EXERCISE AIM
In the records below, find the line that contains "[1.0194, 1.0282] |" and the line that contains "Parts of the". Set down exactly those lines and every line between them, and nothing more.
□ □ □
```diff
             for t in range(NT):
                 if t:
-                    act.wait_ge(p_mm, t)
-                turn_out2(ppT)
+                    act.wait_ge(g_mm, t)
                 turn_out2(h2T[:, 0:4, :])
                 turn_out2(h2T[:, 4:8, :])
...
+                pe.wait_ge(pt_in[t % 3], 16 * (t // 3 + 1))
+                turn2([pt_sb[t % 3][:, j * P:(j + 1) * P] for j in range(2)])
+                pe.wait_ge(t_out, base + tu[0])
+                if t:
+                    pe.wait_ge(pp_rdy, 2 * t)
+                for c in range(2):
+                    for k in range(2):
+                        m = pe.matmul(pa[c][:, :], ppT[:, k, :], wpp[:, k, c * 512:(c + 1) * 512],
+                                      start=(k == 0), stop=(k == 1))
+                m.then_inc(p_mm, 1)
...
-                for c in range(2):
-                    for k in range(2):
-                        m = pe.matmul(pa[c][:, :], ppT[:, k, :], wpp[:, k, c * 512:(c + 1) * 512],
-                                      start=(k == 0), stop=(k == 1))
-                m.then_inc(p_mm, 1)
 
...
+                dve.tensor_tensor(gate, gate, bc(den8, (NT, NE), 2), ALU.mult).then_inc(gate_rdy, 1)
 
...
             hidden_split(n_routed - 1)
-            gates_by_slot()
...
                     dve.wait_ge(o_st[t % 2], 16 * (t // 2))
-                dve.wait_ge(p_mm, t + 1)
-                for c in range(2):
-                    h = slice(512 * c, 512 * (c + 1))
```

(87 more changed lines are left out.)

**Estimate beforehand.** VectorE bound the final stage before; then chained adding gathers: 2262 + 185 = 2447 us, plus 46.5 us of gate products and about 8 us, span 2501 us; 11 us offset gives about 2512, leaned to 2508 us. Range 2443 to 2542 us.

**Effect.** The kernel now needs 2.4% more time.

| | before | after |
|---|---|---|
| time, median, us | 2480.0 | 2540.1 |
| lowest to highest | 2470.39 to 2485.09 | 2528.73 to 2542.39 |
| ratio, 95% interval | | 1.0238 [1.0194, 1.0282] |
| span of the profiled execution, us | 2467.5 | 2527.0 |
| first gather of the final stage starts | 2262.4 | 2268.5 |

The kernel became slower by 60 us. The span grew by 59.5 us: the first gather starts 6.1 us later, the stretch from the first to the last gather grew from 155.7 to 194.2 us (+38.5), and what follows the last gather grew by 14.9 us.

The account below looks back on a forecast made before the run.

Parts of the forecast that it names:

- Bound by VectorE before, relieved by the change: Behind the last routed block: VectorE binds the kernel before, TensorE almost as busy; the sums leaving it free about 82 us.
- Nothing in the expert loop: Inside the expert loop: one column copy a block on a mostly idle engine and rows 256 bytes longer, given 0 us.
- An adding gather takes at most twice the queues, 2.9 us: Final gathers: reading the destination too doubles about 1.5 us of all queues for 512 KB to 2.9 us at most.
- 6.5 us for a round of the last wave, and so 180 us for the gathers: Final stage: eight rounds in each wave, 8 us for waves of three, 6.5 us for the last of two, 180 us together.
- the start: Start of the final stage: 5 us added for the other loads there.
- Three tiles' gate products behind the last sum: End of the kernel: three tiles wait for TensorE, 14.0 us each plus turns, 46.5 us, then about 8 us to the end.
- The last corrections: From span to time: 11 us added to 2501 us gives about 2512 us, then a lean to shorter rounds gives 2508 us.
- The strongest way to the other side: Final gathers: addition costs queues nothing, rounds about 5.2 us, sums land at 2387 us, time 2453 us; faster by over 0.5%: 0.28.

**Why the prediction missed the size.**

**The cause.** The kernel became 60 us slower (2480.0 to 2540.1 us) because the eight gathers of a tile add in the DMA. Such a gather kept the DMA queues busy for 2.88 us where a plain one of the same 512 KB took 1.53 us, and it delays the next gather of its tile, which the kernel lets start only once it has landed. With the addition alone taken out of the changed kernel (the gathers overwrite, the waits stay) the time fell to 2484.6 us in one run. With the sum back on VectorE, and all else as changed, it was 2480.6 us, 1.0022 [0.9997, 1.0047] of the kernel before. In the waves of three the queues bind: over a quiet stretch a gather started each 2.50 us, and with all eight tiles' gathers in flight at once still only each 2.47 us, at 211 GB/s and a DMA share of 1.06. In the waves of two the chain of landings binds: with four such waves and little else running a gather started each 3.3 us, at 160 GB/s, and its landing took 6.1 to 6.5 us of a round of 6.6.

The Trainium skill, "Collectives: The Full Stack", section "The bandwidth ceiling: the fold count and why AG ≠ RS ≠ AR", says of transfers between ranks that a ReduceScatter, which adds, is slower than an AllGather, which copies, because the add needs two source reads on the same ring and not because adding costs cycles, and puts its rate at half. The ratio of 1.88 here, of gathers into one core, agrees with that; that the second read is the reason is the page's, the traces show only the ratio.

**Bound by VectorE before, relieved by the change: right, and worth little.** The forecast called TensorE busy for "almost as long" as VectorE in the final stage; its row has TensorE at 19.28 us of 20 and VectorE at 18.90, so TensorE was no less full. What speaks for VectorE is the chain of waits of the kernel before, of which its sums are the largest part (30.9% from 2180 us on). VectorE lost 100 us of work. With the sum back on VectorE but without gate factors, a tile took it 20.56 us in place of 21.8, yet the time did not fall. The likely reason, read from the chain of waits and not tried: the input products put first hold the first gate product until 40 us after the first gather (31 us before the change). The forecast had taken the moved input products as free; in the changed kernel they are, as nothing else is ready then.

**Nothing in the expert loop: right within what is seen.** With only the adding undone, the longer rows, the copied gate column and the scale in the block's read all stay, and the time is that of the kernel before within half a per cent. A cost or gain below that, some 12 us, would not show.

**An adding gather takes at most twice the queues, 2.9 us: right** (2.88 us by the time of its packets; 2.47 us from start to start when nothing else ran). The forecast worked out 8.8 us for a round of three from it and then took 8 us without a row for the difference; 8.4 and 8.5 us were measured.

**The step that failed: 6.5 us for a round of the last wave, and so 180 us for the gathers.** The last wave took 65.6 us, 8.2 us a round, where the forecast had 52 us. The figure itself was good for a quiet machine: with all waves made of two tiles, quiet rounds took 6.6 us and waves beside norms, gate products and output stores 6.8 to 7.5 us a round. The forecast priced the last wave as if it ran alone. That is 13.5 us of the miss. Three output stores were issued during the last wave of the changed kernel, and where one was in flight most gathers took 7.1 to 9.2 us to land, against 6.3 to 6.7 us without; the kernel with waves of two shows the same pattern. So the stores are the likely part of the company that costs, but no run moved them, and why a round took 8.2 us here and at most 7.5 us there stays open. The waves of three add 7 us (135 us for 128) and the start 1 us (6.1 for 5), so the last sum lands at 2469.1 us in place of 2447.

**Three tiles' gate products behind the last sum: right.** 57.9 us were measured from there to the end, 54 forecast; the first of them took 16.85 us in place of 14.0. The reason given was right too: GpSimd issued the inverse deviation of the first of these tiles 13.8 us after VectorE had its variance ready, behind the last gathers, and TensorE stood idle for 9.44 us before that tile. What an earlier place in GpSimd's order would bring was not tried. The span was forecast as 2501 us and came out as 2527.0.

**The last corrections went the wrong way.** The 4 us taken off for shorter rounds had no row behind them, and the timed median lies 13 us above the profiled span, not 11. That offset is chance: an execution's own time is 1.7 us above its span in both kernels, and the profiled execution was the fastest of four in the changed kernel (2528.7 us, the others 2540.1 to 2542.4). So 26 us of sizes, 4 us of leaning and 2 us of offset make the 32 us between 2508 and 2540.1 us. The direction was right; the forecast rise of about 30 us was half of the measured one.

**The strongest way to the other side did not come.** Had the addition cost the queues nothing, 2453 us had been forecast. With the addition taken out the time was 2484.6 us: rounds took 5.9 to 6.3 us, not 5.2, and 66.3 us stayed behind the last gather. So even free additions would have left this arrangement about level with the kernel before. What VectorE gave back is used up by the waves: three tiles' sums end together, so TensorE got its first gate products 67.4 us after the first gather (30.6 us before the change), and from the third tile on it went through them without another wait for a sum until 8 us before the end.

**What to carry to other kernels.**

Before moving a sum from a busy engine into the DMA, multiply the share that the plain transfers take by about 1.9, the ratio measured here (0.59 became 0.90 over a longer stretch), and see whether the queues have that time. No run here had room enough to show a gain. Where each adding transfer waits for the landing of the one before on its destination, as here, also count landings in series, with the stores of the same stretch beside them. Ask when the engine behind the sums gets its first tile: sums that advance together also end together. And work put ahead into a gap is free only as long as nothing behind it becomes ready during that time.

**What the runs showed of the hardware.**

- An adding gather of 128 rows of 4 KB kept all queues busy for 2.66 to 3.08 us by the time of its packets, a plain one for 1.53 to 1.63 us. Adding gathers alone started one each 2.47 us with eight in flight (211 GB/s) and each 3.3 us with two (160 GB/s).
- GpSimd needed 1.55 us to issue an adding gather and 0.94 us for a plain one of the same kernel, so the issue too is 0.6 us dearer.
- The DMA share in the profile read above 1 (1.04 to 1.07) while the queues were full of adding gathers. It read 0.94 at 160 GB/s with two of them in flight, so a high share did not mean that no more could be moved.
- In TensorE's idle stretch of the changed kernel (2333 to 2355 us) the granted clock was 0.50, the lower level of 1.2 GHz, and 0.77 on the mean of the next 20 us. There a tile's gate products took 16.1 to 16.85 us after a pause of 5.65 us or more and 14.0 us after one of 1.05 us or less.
□ □ □
RESULT BELOW
| ratio, 95% interval | | 1.0238 [1.0194, 1.0282] |
| span of the profiled execution, us | 2467.5 | 2527.0 |
| first gather of the final stage starts | 2262.4 | 2268.5 |

The kernel became slower by 60 us. The span grew by 59.5 us: the first gather starts 6.1 us later, the stretch from the first to the last gather grew from 155.7 to 194.2 us (+38.5), and what follows the last gather grew by 14.9 us.

The account below looks back on a forecast made before the run.

Parts of the forecast that it names:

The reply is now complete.